[Records from a data collection]
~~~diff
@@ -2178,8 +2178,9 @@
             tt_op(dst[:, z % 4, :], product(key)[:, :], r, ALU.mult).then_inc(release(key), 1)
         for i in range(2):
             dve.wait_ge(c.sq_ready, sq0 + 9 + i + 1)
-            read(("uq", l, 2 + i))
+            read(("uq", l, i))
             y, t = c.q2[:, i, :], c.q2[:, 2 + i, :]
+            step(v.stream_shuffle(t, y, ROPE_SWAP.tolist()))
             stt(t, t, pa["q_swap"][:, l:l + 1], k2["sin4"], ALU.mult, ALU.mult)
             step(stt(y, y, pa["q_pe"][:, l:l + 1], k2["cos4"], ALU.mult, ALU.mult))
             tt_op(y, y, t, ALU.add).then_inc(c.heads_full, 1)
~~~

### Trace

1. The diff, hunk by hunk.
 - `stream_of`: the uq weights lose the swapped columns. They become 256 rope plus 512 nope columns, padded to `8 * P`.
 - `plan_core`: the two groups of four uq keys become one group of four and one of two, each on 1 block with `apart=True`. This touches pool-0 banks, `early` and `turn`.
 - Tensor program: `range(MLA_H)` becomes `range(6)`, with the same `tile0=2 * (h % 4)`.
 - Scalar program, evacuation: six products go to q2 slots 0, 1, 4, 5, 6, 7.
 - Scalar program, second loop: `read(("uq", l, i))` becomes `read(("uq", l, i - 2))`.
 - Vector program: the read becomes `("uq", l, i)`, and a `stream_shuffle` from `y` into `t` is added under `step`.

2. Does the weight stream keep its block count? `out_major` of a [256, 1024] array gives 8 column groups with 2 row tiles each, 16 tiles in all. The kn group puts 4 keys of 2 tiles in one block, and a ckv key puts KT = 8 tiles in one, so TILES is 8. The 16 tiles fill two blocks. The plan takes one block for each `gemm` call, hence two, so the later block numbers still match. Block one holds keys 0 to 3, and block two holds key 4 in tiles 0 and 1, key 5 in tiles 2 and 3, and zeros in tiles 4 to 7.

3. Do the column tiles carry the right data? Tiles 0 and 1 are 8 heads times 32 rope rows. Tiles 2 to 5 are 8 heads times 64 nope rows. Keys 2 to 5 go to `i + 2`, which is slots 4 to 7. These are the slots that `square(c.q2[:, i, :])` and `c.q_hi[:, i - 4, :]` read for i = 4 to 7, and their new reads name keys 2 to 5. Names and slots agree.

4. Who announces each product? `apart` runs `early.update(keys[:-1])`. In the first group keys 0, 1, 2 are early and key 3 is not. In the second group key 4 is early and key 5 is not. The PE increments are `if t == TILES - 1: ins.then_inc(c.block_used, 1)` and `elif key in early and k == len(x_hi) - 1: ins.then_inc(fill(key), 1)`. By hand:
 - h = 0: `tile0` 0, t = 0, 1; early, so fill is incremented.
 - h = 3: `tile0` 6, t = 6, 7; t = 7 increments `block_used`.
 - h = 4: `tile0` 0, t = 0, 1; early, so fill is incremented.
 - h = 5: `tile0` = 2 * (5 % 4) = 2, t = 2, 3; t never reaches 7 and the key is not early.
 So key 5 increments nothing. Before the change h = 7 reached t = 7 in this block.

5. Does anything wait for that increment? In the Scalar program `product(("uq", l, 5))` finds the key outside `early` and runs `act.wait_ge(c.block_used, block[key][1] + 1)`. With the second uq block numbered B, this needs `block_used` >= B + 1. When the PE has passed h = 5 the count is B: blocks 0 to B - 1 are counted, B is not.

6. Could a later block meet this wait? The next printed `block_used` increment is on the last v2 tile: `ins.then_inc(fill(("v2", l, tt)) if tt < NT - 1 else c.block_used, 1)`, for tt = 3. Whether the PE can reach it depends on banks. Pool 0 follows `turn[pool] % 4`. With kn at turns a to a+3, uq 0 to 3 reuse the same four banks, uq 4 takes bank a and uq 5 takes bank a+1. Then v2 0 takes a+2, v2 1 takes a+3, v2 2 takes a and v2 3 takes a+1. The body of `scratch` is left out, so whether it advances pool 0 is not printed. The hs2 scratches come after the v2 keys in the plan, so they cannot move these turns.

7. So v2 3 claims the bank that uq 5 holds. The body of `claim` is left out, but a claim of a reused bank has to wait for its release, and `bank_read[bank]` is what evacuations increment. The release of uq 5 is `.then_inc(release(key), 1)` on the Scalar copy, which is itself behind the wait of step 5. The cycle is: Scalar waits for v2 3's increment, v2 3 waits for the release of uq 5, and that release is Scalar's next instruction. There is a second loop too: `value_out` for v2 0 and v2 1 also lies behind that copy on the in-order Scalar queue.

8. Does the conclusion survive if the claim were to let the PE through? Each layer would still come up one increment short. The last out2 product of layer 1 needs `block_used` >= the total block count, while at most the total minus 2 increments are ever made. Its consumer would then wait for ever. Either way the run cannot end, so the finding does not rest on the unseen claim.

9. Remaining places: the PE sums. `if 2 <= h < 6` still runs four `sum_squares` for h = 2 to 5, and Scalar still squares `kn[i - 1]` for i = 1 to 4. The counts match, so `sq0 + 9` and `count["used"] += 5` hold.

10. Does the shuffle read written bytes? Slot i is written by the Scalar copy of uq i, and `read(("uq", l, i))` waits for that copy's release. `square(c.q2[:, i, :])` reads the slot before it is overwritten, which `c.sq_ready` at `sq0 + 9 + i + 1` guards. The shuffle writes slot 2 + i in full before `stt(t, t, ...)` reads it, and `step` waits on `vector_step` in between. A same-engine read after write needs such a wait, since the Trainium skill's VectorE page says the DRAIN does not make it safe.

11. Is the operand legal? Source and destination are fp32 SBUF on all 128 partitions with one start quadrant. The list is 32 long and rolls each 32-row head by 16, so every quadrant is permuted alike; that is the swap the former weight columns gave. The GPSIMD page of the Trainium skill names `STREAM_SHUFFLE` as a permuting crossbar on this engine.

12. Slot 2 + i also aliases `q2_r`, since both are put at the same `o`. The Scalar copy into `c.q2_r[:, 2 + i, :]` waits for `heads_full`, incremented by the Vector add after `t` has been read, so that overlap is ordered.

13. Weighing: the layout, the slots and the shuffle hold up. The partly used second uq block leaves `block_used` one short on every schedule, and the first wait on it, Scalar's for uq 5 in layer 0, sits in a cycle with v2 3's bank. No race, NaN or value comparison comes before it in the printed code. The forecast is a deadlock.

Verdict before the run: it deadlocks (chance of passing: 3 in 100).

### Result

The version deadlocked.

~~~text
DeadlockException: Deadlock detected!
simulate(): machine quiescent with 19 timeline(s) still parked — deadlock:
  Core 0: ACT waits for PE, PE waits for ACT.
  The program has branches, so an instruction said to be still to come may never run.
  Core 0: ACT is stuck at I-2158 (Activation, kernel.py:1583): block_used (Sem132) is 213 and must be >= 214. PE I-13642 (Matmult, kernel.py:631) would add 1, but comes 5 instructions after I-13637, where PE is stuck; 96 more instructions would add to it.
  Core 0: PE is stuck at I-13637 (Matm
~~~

---

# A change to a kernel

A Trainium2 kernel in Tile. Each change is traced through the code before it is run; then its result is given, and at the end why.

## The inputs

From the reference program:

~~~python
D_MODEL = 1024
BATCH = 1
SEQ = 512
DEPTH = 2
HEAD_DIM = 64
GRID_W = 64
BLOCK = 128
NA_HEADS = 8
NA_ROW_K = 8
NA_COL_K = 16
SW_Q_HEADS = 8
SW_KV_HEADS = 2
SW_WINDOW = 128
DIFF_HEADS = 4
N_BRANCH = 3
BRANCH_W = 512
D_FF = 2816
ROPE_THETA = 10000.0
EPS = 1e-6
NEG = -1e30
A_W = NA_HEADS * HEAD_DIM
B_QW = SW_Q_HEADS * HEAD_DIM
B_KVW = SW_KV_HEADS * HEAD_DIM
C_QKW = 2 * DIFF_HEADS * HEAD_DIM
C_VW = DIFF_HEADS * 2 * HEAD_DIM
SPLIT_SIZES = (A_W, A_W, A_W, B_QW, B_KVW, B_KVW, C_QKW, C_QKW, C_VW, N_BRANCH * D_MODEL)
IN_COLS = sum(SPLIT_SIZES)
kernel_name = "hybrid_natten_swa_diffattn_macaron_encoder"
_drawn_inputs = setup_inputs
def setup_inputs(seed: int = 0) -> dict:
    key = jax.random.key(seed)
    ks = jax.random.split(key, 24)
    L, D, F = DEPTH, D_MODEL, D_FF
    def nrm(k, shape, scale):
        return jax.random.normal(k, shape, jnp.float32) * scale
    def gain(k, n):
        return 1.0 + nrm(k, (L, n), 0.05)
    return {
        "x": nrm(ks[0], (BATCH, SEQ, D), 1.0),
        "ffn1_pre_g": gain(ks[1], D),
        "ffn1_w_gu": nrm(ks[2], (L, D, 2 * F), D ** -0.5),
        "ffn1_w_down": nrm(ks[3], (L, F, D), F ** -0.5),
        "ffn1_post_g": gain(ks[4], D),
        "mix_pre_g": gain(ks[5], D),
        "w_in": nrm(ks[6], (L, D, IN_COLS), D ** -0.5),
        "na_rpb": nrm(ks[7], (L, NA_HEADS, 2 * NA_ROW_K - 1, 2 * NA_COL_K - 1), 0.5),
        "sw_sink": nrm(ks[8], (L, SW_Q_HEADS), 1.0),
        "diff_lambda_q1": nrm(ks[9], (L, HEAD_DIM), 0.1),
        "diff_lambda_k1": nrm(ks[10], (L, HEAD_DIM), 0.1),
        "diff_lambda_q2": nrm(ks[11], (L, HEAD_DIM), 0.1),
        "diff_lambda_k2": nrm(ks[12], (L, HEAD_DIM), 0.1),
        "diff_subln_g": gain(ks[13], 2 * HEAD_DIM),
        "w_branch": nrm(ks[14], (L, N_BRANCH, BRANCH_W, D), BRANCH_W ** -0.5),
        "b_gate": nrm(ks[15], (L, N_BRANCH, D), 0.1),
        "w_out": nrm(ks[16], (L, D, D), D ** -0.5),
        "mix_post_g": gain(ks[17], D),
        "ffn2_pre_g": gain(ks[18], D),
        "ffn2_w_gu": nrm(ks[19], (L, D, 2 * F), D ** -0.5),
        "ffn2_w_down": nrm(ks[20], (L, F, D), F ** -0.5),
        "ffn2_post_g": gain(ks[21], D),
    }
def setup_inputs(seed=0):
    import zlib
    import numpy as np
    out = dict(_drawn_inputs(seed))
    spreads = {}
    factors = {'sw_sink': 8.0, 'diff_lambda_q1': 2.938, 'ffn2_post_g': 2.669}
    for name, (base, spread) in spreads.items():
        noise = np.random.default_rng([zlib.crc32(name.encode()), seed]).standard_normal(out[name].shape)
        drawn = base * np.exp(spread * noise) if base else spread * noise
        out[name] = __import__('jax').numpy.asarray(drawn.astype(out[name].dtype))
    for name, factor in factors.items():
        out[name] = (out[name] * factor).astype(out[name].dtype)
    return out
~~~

● WHAT IS EXPECTED:
Looking at the data above, return every line from the one with "6. Could a later" down to the one with "9. Remaining places: the", exactly and inclusively.

● RESPONSE FOR THIS EXERCISE:
6. Could a later block meet this wait? The next printed `block_used` increment is on the last v2 tile: `ins.then_inc(fill(("v2", l, tt)) if tt < NT - 1 else c.block_used, 1)`, for tt = 3. Whether the PE can reach it depends on banks. Pool 0 follows `turn[pool] % 4`. With kn at turns a to a+3, uq 0 to 3 reuse the same four banks, uq 4 takes bank a and uq 5 takes bank a+1. Then v2 0 takes a+2, v2 1 takes a+3, v2 2 takes a and v2 3 takes a+1. The body of `scratch` is left out, so whether it advances pool 0 is not printed. The hs2 scratches come after the v2 keys in the plan, so they cannot move these turns.

7. So v2 3 claims the bank that uq 5 holds. The body of `claim` is left out, but a claim of a reused bank has to wait for its release, and `bank_read[bank]` is what evacuations increment. The release of uq 5 is `.then_inc(release(key), 1)` on the Scalar copy, which is itself behind the wait of step 5. The cycle is: Scalar waits for v2 3's increment, v2 3 waits for the release of uq 5, and that release is Scalar's next instruction. There is a second loop too: `value_out` for v2 0 and v2 1 also lies behind that copy on the in-order Scalar queue.

8. Does the conclusion survive if the claim were to let the PE through? Each layer would still come up one increment short. The last out2 product of layer 1 needs `block_used` >= the total block count, while at most the total minus 2 increments are ever made. Its consumer would then wait for ever. Either way the run cannot end, so the finding does not rest on the unseen claim.

9. Remaining places: the PE sums. `if 2 <= h < 6` still runs four `sum_squares` for h = 2 to 5, and Scalar still squares `kn[i - 1]` for i = 1 to 4. The counts match, so `sq0 + 9` and `count["used"] += 5` hold.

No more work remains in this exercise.